(Dataset items)
========================================

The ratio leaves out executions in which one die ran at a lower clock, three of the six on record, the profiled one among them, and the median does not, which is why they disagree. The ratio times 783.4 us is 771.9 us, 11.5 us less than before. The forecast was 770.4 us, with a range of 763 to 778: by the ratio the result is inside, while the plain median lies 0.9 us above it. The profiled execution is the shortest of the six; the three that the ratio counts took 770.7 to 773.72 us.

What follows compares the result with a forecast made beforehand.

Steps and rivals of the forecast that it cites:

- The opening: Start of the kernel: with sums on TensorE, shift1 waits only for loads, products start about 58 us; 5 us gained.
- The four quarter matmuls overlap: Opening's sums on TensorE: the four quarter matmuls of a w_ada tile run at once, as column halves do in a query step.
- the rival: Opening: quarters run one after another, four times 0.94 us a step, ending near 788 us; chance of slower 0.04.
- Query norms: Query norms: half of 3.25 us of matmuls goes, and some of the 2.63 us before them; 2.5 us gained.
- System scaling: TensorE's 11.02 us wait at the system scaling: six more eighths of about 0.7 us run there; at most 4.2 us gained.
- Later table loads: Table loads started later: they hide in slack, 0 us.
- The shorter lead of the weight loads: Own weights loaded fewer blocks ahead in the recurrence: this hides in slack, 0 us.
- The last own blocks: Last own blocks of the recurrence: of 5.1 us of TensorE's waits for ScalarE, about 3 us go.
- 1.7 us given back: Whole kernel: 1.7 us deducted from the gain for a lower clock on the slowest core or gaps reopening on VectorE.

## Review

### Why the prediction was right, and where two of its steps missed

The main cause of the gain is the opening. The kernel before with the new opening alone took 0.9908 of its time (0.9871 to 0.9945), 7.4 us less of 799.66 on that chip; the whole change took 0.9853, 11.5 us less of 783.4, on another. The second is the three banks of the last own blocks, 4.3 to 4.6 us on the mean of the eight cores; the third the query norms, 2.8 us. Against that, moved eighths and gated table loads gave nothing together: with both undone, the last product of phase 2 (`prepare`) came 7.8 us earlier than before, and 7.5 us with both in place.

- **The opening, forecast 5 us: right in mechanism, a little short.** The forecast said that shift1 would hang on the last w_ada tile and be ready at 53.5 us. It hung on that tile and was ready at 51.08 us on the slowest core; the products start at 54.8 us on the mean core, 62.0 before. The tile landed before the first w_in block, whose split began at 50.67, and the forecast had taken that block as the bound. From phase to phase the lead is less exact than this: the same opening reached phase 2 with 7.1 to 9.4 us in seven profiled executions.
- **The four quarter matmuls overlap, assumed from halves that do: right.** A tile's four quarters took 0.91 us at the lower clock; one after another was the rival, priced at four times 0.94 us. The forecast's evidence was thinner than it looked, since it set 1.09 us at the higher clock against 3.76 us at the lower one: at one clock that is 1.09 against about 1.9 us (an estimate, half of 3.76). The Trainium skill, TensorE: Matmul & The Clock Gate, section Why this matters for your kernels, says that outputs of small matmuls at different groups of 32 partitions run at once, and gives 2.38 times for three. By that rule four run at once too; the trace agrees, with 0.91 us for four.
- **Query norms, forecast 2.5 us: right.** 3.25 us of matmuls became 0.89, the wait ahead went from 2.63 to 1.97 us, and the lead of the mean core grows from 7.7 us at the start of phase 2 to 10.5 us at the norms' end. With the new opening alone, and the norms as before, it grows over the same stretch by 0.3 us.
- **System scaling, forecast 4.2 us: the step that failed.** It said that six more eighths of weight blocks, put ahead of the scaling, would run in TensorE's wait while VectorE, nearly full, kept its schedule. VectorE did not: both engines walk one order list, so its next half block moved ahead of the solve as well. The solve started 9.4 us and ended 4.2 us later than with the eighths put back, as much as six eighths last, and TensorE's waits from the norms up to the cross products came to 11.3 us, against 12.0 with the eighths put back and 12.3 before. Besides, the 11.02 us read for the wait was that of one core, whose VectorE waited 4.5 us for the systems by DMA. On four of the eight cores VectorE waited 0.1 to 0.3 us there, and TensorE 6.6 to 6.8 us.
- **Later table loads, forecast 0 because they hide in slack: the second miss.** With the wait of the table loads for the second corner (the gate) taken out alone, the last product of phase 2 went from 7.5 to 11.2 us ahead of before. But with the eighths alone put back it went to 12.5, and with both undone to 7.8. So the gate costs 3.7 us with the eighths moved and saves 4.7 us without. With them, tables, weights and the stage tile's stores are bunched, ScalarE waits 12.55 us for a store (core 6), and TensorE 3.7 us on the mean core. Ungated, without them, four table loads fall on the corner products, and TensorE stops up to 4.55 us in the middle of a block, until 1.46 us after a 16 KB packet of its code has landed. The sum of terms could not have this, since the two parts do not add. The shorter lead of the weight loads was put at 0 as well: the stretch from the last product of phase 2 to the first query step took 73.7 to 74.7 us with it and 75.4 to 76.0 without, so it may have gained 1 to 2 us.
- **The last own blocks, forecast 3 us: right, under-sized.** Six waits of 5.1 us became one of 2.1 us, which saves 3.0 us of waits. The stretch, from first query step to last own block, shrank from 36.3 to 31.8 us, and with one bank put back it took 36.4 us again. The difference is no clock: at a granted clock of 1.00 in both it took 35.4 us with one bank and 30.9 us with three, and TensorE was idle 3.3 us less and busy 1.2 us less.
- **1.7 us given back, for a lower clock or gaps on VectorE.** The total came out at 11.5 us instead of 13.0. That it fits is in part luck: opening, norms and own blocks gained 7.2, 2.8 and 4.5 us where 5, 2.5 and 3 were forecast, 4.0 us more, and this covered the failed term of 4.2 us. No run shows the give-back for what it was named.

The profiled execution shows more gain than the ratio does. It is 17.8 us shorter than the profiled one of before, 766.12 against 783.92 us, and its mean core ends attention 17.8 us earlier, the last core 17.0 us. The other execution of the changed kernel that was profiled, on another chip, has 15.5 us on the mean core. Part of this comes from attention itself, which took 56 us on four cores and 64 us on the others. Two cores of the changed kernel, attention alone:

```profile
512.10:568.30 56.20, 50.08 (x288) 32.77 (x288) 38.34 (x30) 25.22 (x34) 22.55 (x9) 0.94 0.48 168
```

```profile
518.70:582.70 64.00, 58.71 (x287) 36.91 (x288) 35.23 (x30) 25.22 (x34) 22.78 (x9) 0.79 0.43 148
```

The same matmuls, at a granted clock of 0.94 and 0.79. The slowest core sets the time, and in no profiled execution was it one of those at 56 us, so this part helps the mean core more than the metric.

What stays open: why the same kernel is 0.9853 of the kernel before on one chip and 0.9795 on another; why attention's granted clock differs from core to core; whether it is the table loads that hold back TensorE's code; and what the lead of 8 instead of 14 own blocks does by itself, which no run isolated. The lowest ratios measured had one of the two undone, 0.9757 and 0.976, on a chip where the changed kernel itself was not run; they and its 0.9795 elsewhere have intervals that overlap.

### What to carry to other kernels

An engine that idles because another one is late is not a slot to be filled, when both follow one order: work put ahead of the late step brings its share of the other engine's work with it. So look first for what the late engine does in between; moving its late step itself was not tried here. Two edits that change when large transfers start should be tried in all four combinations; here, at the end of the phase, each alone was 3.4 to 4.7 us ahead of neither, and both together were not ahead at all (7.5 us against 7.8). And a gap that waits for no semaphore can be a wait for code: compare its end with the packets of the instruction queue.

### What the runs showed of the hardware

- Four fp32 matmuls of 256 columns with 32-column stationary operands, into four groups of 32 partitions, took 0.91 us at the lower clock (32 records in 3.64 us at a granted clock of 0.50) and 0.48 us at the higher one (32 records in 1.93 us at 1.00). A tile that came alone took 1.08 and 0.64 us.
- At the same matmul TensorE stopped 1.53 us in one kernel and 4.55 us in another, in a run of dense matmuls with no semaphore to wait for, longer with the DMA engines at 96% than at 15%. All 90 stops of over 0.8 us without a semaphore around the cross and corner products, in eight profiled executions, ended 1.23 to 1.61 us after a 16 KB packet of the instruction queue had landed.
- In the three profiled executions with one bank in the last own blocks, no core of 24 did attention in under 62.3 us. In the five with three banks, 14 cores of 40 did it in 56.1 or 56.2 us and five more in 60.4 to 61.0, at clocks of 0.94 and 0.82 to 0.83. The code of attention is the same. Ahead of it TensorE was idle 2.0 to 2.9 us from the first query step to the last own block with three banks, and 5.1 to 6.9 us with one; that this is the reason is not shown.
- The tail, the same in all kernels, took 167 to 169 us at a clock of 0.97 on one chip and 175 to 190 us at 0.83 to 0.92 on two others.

========================================

ACTION ITEM:
What you return must be an exact retyping of the lines above starting at the line with "- The opening: Start" and ending at the line with "- the rival: Opening: quarters", and nothing besides.

RESPONSE TO THIS EXERCISE:
- The opening: Start of the kernel: with sums on TensorE, shift1 waits only for loads, products start about 58 us; 5 us gained.
- The four quarter matmuls overlap: Opening's sums on TensorE: the four quarter matmuls of a w_ada tile run at once, as column halves do in a query step.
- the rival: Opening: quarters run one after another, four times 0.94 us a step, ending near 788 us; chance of slower 0.04.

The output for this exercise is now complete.